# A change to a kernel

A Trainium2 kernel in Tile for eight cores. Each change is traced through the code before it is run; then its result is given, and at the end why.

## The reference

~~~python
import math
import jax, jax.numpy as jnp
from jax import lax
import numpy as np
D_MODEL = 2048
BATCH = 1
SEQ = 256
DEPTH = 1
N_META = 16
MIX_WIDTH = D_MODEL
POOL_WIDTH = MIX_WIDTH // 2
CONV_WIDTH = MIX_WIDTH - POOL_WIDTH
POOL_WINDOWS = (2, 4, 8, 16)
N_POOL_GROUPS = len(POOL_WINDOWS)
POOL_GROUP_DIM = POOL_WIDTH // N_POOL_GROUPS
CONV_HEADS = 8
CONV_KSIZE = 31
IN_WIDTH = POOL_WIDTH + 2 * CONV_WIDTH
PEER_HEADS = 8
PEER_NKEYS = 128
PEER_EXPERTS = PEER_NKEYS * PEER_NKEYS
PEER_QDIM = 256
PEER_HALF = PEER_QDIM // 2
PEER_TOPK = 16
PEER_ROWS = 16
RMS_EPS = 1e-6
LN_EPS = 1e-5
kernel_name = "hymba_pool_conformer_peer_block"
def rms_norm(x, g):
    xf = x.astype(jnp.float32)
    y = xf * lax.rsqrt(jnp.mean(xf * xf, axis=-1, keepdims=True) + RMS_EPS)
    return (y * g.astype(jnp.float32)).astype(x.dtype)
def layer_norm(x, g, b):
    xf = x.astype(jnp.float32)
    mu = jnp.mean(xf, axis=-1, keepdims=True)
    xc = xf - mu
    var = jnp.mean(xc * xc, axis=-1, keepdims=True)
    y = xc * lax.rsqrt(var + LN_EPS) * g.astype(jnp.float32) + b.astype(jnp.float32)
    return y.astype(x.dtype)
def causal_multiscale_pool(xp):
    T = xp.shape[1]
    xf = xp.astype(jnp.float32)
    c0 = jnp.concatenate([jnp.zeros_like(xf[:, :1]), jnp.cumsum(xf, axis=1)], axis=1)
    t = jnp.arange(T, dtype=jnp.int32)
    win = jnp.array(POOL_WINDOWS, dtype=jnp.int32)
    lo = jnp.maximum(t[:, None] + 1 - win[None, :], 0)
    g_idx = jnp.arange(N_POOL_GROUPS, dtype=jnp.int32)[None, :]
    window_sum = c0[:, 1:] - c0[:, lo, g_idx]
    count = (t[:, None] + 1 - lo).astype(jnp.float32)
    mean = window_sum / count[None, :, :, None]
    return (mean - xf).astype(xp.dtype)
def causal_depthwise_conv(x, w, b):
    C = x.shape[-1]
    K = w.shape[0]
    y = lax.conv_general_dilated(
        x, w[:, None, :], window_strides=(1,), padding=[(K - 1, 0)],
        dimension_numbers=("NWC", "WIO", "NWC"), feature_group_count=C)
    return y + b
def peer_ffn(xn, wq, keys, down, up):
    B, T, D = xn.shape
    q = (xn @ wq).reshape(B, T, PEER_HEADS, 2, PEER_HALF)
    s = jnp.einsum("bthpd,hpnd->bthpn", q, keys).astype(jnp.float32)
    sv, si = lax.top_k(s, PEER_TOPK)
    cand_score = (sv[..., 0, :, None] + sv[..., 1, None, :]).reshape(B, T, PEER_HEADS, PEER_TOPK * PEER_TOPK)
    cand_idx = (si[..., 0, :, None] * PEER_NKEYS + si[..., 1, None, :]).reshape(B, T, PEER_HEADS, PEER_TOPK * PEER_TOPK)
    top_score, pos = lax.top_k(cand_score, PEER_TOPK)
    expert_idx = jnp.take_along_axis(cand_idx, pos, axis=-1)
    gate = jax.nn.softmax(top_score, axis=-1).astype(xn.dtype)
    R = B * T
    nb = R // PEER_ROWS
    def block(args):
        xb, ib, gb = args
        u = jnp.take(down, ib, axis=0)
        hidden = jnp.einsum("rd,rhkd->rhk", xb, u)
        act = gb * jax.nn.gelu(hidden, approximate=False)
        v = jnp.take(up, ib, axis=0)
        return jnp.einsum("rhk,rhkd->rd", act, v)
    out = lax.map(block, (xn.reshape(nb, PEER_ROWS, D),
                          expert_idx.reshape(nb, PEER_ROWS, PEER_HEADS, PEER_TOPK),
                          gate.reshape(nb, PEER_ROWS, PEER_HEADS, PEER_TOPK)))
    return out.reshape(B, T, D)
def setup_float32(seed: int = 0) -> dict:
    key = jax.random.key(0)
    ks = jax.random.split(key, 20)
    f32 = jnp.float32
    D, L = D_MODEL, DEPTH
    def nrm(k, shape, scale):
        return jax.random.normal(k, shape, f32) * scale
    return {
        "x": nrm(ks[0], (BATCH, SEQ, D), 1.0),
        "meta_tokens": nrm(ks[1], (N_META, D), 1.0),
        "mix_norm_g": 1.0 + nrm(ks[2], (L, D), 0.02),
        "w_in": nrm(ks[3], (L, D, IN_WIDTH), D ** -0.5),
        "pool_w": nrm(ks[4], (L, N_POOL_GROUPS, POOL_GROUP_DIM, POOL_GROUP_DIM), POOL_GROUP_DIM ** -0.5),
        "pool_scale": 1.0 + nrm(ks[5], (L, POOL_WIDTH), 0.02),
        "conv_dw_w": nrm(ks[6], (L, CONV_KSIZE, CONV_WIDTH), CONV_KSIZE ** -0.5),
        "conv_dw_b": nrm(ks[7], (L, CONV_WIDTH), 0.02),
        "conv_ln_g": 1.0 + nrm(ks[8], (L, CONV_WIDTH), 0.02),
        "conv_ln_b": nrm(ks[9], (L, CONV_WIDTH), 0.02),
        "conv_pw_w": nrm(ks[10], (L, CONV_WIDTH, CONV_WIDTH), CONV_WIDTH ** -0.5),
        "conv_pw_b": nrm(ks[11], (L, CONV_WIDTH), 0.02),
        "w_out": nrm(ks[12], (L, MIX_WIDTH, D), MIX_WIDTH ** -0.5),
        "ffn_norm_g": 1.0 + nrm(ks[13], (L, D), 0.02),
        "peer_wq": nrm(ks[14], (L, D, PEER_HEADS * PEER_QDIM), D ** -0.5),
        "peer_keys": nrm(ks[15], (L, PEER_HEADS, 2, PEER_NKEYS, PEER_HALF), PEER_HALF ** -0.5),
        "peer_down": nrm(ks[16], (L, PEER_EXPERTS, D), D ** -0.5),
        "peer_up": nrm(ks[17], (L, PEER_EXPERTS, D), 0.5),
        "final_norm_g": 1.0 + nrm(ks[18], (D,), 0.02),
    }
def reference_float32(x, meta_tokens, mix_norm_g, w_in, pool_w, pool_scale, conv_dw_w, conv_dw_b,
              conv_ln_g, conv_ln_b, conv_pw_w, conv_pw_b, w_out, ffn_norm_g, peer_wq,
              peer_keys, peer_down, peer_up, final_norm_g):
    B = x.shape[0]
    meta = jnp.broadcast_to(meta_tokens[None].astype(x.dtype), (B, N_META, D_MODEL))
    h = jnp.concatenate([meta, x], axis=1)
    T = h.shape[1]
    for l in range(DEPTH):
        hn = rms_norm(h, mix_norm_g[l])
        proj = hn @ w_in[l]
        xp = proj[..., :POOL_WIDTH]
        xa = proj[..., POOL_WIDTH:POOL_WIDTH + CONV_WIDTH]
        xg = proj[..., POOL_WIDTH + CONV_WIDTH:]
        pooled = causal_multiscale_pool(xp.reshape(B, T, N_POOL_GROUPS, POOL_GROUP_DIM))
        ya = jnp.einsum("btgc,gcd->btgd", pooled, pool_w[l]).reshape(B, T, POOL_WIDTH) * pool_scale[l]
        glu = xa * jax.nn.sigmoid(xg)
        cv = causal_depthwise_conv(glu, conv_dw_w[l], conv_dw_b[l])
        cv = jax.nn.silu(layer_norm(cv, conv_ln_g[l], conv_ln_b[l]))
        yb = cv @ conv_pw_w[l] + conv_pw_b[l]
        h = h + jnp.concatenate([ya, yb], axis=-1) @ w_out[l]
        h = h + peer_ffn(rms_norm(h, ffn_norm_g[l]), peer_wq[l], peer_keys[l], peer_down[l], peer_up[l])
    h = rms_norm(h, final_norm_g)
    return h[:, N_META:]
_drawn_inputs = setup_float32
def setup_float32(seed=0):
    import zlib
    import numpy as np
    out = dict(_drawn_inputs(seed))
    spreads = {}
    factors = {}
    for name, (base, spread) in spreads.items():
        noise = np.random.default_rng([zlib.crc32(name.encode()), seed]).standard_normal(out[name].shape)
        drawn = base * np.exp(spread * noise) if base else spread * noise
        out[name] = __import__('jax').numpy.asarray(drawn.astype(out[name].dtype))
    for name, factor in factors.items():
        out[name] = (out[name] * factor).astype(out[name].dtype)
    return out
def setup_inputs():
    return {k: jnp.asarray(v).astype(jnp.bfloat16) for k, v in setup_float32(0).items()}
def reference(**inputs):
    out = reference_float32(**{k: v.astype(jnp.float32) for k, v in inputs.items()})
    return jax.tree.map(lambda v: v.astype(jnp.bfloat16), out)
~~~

____________

» WORK ITEM
In the entries above, restate word for word the lines between the one holding "cand_idx = (si[..., 0, :, None]" and the one holding "u = jnp.take(down, ib, axis=0)", inclusive, and nothing besides.

» SOLUTION TO THIS PROBLEM
    cand_idx = (si[..., 0, :, None] * PEER_NKEYS + si[..., 1, None, :]).reshape(B, T, PEER_HEADS, PEER_TOPK * PEER_TOPK)
    top_score, pos = lax.top_k(cand_score, PEER_TOPK)
    expert_idx = jnp.take_along_axis(cand_idx, pos, axis=-1)
    gate = jax.nn.softmax(top_score, axis=-1).astype(xn.dtype)
    R = B * T
    nb = R // PEER_ROWS
    def block(args):
        xb, ib, gb = args
        u = jnp.take(down, ib, axis=0)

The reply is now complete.